— Exercise description —
Please output exactly the part of the records below that opens with the line containing "from the loop." and closes with the line containing "5. Gathers. The", both lines included, and nothing else.

◆ ◆ ◆ ◆

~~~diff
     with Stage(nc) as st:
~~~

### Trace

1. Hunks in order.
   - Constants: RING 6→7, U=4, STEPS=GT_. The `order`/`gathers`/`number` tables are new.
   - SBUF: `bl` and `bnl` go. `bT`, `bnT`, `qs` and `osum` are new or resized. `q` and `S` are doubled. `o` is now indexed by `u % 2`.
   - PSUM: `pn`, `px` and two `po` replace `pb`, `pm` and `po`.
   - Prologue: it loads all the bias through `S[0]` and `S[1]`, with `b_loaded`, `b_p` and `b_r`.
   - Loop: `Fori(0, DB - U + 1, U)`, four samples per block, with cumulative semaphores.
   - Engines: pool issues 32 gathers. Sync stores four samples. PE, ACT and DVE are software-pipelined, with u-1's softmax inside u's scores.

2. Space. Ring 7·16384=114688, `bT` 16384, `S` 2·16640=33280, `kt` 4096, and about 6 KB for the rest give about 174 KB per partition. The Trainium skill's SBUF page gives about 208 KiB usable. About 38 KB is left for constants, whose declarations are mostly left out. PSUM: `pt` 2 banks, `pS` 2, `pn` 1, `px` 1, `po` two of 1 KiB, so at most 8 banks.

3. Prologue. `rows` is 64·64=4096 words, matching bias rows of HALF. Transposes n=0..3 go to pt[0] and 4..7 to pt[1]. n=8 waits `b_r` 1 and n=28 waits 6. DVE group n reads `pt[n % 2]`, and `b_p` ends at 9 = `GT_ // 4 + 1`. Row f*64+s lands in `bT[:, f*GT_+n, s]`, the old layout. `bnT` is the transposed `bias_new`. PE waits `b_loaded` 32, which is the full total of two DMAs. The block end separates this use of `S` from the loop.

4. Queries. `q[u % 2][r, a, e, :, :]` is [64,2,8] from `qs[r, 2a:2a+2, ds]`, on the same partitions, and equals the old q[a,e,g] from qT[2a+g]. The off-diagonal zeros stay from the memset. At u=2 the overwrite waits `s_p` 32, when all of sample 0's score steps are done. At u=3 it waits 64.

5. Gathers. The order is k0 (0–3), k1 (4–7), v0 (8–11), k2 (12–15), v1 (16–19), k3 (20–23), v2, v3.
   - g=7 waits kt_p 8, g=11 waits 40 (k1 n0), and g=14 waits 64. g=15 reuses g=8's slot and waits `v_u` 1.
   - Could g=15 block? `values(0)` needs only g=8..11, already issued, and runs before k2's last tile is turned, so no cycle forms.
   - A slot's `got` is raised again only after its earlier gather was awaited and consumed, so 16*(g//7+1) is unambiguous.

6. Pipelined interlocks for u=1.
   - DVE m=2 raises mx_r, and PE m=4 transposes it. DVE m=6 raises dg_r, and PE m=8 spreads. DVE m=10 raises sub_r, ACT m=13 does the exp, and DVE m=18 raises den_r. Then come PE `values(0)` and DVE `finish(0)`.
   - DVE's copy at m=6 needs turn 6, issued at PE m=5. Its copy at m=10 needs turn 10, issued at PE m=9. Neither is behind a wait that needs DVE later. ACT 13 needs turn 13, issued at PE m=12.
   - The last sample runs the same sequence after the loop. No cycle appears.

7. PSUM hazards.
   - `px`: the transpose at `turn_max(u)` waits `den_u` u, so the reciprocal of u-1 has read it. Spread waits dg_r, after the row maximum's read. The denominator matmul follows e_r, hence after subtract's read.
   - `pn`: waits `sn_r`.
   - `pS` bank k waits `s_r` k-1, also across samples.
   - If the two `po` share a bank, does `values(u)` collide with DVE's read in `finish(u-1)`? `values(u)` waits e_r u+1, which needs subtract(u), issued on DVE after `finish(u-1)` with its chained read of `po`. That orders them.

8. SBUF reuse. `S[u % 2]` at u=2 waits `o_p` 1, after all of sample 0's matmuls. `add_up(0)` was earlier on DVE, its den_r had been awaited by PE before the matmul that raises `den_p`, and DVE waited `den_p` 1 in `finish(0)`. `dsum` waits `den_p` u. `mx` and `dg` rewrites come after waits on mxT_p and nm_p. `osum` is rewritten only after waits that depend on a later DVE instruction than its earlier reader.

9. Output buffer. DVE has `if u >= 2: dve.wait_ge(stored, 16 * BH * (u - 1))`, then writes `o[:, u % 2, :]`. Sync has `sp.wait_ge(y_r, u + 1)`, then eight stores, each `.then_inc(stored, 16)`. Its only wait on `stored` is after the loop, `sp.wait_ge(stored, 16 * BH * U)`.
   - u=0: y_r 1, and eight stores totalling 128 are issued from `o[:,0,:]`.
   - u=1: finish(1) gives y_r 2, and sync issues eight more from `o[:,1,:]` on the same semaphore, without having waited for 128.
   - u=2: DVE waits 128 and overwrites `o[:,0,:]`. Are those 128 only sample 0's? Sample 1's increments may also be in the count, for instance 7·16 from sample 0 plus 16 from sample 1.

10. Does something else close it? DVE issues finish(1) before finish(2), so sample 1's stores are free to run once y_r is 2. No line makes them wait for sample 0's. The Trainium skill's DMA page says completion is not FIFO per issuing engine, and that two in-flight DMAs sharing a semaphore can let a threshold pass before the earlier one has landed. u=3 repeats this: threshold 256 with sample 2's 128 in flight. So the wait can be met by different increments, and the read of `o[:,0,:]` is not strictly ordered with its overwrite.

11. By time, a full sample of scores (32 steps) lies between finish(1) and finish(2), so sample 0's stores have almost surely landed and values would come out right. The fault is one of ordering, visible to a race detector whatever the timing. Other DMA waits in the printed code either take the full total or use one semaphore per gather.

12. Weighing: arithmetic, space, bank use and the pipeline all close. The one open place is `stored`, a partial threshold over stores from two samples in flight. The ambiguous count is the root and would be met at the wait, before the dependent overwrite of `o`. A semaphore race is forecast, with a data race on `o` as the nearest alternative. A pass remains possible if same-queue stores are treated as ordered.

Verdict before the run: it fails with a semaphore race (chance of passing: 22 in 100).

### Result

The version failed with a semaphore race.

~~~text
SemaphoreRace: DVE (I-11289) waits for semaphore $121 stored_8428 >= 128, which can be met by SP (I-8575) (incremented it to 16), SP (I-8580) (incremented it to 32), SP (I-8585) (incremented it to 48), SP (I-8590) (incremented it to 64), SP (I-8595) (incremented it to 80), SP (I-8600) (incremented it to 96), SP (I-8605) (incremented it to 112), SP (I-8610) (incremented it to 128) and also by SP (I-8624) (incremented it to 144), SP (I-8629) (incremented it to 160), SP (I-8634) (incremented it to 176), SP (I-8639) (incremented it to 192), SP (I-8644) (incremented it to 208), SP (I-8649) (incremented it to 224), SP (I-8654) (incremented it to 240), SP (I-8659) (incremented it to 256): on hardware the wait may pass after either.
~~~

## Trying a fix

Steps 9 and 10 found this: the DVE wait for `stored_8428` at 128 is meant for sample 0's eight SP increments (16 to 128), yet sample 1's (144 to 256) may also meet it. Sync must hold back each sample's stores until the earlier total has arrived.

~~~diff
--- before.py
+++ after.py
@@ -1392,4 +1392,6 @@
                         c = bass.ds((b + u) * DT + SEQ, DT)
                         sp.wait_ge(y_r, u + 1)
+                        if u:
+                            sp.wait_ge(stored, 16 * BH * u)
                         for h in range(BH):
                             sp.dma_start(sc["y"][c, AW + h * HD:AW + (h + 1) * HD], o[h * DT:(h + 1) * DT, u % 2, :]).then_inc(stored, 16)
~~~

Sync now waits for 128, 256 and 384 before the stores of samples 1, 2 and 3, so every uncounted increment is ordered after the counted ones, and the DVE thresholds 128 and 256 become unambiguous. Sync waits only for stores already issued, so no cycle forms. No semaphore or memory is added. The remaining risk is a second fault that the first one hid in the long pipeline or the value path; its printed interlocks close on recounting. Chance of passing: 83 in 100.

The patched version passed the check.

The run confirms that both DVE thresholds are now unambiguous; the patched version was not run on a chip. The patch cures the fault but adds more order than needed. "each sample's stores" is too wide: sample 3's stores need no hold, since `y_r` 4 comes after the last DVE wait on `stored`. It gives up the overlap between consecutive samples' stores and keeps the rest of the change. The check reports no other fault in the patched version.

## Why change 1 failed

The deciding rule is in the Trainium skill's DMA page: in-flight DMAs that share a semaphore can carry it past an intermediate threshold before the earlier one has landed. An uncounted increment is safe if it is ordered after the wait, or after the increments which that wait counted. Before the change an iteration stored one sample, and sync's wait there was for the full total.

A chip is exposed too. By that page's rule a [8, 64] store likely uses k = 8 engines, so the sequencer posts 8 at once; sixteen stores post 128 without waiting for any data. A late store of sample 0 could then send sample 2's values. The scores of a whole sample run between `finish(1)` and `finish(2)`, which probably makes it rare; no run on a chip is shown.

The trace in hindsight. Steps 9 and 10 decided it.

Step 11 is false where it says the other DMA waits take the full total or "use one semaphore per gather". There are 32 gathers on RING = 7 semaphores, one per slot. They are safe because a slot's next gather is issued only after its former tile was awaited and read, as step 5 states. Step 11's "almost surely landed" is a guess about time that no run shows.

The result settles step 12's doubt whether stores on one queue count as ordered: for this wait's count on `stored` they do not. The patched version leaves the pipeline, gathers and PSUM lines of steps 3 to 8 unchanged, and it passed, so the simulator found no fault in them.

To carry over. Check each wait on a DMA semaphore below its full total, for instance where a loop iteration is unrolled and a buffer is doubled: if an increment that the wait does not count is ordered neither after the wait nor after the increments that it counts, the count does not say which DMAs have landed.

◆ ◆ ◆ ◆

— Written solution —
3. Prologue. `rows` is 64·64=4096 words, matching bias rows of HALF. Transposes n=0..3 go to pt[0] and 4..7 to pt[1]. n=8 waits `b_r` 1 and n=28 waits 6. DVE group n reads `pt[n % 2]`, and `b_p` ends at 9 = `GT_ // 4 + 1`. Row f*64+s lands in `bT[:, f*GT_+n, s]`, the old layout. `bnT` is the transposed `bias_new`. PE waits `b_loaded` 32, which is the full total of two DMAs. The block end separates this use of `S` from the loop.

4. Queries. `q[u % 2][r, a, e, :, :]` is [64,2,8] from `qs[r, 2a:2a+2, ds]`, on the same partitions, and equals the old q[a,e,g] from qT[2a+g]. The off-diagonal zeros stay from the memset. At u=2 the overwrite waits `s_p` 32, when all of sample 0's score steps are done. At u=3 it waits 64.

5. Gathers. The order is k0 (0–3), k1 (4–7), v0 (8–11), k2 (12–15), v1 (16–19), k3 (20–23), v2, v3.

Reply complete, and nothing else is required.